Problem requirements: Quote exactly and only this range of lines in the data below: the line that holds "10240 + 2560" to the line that holds "down += _of(WHISPER, memT=15360)", both included.

(Stored entries)
------------

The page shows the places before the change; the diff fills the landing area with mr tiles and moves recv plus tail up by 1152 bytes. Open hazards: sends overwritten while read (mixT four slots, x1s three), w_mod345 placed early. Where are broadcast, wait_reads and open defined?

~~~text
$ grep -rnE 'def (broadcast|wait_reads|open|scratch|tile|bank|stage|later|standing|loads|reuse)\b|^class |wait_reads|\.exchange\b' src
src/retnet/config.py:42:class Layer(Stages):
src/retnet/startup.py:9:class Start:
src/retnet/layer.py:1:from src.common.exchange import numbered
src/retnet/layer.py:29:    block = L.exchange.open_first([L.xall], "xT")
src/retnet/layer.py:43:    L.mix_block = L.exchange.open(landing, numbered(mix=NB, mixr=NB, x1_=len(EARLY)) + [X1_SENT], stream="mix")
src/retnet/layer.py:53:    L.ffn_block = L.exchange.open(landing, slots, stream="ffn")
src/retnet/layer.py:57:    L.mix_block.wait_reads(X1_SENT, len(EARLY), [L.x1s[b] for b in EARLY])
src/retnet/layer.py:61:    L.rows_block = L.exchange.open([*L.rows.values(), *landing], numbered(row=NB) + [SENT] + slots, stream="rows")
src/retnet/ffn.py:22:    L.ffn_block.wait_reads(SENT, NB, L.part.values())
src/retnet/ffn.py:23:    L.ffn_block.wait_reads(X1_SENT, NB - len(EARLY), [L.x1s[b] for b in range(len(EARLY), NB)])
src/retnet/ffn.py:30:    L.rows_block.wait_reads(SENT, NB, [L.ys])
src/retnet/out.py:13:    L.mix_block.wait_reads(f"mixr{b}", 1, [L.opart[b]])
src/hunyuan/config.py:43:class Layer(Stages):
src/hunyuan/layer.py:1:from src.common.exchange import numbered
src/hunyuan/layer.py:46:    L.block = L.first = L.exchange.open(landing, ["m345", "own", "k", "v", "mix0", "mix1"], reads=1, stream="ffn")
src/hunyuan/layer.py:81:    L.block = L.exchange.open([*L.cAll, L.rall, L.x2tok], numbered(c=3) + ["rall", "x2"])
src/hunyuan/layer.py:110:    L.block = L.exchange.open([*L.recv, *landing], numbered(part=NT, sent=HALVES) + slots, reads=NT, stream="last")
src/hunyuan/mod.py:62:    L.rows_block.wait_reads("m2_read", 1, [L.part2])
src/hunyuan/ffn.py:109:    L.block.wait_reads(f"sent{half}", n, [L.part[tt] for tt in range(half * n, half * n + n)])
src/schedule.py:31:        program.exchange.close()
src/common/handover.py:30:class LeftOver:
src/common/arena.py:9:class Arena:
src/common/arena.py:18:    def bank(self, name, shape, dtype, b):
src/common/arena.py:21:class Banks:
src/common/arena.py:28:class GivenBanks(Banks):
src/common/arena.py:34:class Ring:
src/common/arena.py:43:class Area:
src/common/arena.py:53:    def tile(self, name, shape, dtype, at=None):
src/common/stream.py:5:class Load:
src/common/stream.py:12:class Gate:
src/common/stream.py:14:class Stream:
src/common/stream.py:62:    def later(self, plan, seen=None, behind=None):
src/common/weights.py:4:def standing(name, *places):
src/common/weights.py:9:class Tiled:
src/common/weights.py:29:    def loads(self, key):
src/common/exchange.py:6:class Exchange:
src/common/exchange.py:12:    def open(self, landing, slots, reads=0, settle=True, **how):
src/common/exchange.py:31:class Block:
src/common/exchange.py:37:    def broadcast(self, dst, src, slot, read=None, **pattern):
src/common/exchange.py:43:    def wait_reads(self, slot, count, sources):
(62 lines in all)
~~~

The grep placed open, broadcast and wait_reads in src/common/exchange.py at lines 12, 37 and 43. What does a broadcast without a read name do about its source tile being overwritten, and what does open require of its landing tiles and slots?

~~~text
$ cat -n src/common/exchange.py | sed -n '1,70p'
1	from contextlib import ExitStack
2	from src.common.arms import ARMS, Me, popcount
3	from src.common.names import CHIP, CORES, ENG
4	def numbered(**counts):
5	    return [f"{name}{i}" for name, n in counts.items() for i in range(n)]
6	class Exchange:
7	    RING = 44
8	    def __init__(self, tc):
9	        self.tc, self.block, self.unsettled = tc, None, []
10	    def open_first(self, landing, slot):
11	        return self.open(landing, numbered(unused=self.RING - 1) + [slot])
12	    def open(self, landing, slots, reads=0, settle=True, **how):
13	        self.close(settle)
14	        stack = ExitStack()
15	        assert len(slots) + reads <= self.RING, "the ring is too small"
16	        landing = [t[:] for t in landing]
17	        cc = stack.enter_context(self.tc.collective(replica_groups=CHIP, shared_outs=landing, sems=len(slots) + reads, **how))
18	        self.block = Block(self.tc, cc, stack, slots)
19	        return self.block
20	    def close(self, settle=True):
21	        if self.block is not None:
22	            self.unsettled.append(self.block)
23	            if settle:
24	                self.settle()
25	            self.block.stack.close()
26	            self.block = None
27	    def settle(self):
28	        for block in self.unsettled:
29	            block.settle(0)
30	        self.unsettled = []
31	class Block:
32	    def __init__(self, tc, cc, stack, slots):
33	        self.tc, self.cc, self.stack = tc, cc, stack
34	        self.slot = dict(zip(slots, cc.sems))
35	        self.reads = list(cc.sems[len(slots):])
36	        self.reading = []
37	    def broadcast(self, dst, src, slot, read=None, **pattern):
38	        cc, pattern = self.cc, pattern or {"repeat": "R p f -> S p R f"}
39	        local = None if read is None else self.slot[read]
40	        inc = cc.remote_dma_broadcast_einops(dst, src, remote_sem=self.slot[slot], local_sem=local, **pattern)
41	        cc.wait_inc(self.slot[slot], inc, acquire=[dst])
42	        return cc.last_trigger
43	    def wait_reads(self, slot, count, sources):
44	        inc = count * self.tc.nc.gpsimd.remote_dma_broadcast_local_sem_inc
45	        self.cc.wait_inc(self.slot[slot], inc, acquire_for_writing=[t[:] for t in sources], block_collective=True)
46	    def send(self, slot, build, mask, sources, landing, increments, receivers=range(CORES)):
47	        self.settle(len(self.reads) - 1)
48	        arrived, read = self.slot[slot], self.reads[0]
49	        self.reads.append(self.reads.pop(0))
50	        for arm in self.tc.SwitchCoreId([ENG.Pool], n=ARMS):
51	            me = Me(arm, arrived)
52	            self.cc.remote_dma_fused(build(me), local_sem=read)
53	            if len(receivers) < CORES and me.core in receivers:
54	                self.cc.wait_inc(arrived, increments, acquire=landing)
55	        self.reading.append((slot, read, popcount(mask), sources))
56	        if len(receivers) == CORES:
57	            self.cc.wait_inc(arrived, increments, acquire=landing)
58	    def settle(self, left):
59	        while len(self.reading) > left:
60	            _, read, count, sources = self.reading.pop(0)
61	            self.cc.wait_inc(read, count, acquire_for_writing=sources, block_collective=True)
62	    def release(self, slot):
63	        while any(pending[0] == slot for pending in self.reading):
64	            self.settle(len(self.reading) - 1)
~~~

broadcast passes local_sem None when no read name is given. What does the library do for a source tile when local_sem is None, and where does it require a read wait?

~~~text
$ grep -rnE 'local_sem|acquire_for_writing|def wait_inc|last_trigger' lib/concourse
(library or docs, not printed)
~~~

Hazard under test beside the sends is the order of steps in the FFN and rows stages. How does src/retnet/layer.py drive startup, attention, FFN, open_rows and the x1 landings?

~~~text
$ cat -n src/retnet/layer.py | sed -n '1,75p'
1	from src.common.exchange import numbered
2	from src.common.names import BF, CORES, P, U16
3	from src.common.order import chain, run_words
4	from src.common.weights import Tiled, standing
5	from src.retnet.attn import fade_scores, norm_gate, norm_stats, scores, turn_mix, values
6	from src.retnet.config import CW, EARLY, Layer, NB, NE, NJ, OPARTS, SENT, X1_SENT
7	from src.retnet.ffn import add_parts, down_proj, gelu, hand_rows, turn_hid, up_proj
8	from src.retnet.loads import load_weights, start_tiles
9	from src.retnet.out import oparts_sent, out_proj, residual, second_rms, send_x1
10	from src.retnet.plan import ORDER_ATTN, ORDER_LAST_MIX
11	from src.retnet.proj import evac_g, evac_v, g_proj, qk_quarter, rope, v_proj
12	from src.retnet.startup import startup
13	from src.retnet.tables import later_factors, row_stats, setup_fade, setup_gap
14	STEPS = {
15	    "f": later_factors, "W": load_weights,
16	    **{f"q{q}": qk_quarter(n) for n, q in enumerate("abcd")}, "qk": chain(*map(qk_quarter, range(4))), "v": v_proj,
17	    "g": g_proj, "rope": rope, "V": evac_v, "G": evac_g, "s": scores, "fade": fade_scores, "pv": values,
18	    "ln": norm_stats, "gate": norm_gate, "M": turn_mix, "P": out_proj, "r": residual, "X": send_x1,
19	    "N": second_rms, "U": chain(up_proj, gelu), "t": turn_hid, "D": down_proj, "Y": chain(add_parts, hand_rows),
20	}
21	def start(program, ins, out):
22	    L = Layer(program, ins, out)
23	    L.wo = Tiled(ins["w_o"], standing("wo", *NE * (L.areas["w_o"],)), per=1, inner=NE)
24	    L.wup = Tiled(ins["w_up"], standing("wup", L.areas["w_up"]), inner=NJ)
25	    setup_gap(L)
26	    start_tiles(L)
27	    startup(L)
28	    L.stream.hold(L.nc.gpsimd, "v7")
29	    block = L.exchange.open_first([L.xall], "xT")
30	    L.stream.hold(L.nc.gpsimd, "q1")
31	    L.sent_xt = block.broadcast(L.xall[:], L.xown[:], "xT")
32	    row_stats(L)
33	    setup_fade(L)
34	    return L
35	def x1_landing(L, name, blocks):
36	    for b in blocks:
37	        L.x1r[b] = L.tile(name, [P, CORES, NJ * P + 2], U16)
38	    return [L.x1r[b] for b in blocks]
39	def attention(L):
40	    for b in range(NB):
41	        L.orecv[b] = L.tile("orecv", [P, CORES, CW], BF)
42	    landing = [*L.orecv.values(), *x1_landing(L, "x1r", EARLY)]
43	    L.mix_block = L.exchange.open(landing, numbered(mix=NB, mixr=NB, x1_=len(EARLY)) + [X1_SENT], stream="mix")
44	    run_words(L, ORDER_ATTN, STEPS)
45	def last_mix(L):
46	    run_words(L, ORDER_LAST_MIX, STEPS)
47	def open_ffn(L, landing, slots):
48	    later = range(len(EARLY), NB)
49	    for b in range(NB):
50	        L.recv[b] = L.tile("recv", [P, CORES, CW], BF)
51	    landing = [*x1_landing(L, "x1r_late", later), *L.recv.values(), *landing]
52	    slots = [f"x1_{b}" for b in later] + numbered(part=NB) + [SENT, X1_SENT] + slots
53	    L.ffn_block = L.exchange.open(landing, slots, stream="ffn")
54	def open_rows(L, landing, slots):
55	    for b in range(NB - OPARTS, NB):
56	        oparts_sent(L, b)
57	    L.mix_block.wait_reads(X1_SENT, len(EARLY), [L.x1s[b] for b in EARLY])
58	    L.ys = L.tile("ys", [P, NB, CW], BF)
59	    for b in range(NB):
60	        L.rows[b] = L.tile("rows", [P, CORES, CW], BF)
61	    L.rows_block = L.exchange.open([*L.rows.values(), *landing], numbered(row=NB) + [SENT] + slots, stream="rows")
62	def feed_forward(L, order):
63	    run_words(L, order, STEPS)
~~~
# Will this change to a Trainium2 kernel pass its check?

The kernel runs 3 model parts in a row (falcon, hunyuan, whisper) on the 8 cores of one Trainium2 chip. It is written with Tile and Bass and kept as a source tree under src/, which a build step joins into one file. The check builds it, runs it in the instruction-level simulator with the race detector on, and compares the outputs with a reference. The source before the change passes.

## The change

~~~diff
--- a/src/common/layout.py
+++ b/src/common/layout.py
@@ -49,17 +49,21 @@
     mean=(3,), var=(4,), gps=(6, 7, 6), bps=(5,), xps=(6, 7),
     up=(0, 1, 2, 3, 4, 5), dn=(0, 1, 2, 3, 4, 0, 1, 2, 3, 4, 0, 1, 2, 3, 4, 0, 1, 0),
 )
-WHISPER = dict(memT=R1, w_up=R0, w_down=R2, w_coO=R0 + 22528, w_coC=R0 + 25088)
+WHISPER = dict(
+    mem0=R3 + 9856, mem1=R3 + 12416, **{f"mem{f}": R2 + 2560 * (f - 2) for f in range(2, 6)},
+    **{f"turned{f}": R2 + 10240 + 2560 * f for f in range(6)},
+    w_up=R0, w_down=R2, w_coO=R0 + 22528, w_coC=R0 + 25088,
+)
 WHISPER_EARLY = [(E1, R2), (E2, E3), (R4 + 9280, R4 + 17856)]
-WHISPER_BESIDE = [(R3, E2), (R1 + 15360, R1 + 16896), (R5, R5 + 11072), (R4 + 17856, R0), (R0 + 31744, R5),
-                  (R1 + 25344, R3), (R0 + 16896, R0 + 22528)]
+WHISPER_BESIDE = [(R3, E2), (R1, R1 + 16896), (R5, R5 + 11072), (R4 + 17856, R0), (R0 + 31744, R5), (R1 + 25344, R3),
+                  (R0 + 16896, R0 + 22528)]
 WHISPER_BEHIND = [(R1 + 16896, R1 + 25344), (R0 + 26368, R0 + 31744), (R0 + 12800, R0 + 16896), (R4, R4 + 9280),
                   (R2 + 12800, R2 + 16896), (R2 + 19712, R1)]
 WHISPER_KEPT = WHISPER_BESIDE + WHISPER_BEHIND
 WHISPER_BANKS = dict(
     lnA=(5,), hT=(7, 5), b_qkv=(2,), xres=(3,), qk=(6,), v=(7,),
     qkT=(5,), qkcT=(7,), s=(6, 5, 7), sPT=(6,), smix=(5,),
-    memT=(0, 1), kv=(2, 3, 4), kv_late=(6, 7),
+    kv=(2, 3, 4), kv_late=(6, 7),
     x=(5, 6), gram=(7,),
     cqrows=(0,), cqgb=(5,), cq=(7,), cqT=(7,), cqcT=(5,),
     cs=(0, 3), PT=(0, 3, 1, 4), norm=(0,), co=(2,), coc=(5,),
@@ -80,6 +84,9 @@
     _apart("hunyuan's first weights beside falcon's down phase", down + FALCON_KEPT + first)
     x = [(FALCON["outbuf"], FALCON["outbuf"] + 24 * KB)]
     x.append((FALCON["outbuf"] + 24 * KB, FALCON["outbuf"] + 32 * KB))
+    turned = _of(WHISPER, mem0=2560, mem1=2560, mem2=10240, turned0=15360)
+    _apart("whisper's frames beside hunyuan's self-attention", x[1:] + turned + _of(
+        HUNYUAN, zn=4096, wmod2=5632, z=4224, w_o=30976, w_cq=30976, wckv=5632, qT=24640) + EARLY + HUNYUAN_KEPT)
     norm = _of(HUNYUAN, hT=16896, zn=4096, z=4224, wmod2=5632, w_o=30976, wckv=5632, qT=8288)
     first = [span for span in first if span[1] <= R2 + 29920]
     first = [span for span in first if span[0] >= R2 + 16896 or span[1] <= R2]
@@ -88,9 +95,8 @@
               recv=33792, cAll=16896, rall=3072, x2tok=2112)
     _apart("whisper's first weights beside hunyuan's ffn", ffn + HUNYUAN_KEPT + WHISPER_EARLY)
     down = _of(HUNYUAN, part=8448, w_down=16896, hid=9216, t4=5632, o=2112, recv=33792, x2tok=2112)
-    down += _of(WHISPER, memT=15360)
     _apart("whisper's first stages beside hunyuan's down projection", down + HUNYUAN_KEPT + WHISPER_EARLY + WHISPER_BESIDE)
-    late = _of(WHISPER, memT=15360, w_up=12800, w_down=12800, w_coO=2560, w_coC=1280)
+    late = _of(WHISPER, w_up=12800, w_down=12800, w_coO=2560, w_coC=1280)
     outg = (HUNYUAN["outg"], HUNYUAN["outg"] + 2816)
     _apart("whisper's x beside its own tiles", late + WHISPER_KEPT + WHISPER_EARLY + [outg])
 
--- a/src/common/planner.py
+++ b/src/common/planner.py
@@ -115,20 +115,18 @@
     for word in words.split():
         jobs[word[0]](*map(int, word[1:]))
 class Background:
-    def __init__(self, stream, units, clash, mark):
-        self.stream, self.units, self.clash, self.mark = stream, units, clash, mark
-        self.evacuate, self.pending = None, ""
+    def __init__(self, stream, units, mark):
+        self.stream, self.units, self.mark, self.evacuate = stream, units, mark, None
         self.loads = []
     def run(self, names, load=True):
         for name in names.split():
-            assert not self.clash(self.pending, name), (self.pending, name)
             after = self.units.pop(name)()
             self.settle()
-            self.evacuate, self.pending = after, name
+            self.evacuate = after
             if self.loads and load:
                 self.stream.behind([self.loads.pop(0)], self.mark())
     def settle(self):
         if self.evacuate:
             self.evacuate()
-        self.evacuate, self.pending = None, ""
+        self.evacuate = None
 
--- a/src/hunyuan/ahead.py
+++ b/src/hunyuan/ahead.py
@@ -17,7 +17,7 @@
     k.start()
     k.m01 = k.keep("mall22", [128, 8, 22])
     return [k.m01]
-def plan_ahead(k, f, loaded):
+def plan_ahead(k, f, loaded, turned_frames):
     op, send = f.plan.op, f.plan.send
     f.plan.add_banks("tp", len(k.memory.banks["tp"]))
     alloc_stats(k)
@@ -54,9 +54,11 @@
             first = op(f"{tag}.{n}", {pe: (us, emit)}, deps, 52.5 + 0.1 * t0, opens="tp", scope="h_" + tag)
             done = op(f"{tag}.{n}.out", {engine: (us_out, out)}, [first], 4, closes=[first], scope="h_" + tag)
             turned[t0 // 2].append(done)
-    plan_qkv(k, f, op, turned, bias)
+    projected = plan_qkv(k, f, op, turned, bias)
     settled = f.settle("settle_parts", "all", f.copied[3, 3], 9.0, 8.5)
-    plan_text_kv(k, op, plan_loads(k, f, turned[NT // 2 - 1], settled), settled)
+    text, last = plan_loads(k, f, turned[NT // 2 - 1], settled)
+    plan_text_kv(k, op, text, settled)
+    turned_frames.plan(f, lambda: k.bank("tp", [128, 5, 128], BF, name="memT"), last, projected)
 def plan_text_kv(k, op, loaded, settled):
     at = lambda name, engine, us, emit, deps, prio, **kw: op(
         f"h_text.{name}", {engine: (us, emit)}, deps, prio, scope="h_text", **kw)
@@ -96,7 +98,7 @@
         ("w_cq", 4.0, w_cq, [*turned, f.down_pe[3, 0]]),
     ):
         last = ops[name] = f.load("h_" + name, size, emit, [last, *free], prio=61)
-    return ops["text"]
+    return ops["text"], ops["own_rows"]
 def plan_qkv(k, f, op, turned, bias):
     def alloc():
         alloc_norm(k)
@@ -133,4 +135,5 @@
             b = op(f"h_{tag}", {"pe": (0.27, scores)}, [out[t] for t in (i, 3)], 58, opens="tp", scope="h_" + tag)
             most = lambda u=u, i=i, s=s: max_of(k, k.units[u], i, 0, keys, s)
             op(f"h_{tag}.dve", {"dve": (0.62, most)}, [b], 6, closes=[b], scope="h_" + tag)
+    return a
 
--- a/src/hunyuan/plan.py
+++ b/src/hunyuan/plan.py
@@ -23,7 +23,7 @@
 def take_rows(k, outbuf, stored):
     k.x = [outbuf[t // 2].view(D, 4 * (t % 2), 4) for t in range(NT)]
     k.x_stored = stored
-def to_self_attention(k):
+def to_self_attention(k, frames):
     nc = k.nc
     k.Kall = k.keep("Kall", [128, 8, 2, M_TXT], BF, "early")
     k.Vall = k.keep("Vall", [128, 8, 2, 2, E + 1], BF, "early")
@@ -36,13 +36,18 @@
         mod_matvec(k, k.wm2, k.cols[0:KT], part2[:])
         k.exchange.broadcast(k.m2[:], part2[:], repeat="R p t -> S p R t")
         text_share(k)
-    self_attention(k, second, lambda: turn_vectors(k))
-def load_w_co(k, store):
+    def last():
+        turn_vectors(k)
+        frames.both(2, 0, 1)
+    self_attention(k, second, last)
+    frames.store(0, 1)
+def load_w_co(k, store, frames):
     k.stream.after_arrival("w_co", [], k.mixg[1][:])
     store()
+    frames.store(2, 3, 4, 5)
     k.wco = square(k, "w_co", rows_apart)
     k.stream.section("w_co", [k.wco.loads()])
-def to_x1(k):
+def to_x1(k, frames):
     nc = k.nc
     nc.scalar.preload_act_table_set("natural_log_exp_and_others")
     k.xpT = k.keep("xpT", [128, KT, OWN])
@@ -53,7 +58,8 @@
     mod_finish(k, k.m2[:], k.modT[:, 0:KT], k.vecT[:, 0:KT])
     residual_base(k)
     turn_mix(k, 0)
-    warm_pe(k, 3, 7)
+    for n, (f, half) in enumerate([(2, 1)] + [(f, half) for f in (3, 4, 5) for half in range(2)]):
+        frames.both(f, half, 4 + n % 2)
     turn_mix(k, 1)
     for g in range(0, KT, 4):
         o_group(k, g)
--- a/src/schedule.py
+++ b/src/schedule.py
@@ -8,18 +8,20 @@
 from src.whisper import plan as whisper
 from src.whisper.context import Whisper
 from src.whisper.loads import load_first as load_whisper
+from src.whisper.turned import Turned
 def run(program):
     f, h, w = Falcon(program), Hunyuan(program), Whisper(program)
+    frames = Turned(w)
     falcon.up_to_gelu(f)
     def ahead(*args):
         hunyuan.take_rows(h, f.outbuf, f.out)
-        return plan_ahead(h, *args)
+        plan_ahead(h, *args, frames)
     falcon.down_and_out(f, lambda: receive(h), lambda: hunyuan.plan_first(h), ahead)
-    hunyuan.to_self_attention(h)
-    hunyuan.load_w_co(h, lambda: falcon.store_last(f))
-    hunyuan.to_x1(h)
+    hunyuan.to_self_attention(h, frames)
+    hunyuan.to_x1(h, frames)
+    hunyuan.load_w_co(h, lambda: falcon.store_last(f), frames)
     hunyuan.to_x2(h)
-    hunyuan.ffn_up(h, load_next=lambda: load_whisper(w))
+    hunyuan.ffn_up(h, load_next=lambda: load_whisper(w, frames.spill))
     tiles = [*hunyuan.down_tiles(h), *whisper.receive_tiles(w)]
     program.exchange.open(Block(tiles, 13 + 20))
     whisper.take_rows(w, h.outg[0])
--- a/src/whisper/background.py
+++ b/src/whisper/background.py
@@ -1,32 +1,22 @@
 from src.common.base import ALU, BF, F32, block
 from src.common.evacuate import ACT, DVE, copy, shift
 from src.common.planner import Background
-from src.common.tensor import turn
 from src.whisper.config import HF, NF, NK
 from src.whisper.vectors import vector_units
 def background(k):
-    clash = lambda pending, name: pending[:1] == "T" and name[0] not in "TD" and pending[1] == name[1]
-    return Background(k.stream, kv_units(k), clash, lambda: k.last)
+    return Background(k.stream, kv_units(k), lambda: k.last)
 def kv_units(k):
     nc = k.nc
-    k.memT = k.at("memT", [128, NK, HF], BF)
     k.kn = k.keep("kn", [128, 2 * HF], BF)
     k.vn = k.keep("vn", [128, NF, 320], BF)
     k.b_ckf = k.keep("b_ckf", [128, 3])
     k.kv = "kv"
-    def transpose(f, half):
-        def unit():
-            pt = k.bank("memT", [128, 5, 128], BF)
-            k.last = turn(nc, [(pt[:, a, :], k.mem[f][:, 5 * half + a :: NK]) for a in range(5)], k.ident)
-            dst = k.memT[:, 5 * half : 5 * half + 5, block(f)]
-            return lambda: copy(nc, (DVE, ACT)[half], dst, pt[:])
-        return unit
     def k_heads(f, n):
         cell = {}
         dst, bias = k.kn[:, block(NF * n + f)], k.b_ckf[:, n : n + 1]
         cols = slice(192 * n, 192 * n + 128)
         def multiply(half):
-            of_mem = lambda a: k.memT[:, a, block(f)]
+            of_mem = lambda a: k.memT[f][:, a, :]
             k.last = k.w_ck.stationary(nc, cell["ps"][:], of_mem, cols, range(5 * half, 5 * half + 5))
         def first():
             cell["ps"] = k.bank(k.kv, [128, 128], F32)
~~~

------------

Response:
+    **{f"turned{f}": R2 + 10240 + 2560 * f for f in range(6)},
+    w_up=R0, w_down=R2, w_coO=R0 + 22528, w_coC=R0 + 25088,
+)
 WHISPER_EARLY = [(E1, R2), (E2, E3), (R4 + 9280, R4 + 17856)]
-WHISPER_BESIDE = [(R3, E2), (R1 + 15360, R1 + 16896), (R5, R5 + 11072), (R4 + 17856, R0), (R0 + 31744, R5),
-                  (R1 + 25344, R3), (R0 + 16896, R0 + 22528)]
+WHISPER_BESIDE = [(R3, E2), (R1, R1 + 16896), (R5, R5 + 11072), (R4 + 17856, R0), (R0 + 31744, R5), (R1 + 25344, R3),
+                  (R0 + 16896, R0 + 22528)]
 WHISPER_BEHIND = [(R1 + 16896, R1 + 25344), (R0 + 26368, R0 + 31744), (R0 + 12800, R0 + 16896), (R4, R4 + 9280),
                   (R2 + 12800, R2 + 16896), (R2 + 19712, R1)]
 WHISPER_KEPT = WHISPER_BESIDE + WHISPER_BEHIND
 WHISPER_BANKS = dict(
     lnA=(5,), hT=(7, 5), b_qkv=(2,), xres=(3,), qk=(6,), v=(7,),
     qkT=(5,), qkcT=(7,), s=(6, 5, 7), sPT=(6,), smix=(5,),
-    memT=(0, 1), kv=(2, 3, 4), kv_late=(6, 7),
+    kv=(2, 3, 4), kv_late=(6, 7),
     x=(5, 6), gram=(7,),
     cqrows=(0,), cqgb=(5,), cq=(7,), cqT=(7,), cqcT=(5,),
     cs=(0, 3), PT=(0, 3, 1, 4), norm=(0,), co=(2,), coc=(5,),
@@ -80,6 +84,9 @@
     _apart("hunyuan's first weights beside falcon's down phase", down + FALCON_KEPT + first)
     x = [(FALCON["outbuf"], FALCON["outbuf"] + 24 * KB)]
     x.append((FALCON["outbuf"] + 24 * KB, FALCON["outbuf"] + 32 * KB))
+    turned = _of(WHISPER, mem0=2560, mem1=2560, mem2=10240, turned0=15360)
+    _apart("whisper's frames beside hunyuan's self-attention", x[1:] + turned + _of(
+        HUNYUAN, zn=4096, wmod2=5632, z=4224, w_o=30976, w_cq=30976, wckv=5632, qT=24640) + EARLY + HUNYUAN_KEPT)
     norm = _of(HUNYUAN, hT=16896, zn=4096, z=4224, wmod2=5632, w_o=30976, wckv=5632, qT=8288)
     first = [span for span in first if span[1] <= R2 + 29920]
     first = [span for span in first if span[0] >= R2 + 16896 or span[1] <= R2]
@@ -88,9 +95,8 @@
               recv=33792, cAll=16896, rall=3072, x2tok=2112)
     _apart("whisper's first weights beside hunyuan's ffn", ffn + HUNYUAN_KEPT + WHISPER_EARLY)
     down = _of(HUNYUAN, part=8448, w_down=16896, hid=9216, t4=5632, o=2112, recv=33792, x2tok=2112)
-    down += _of(WHISPER, memT=15360)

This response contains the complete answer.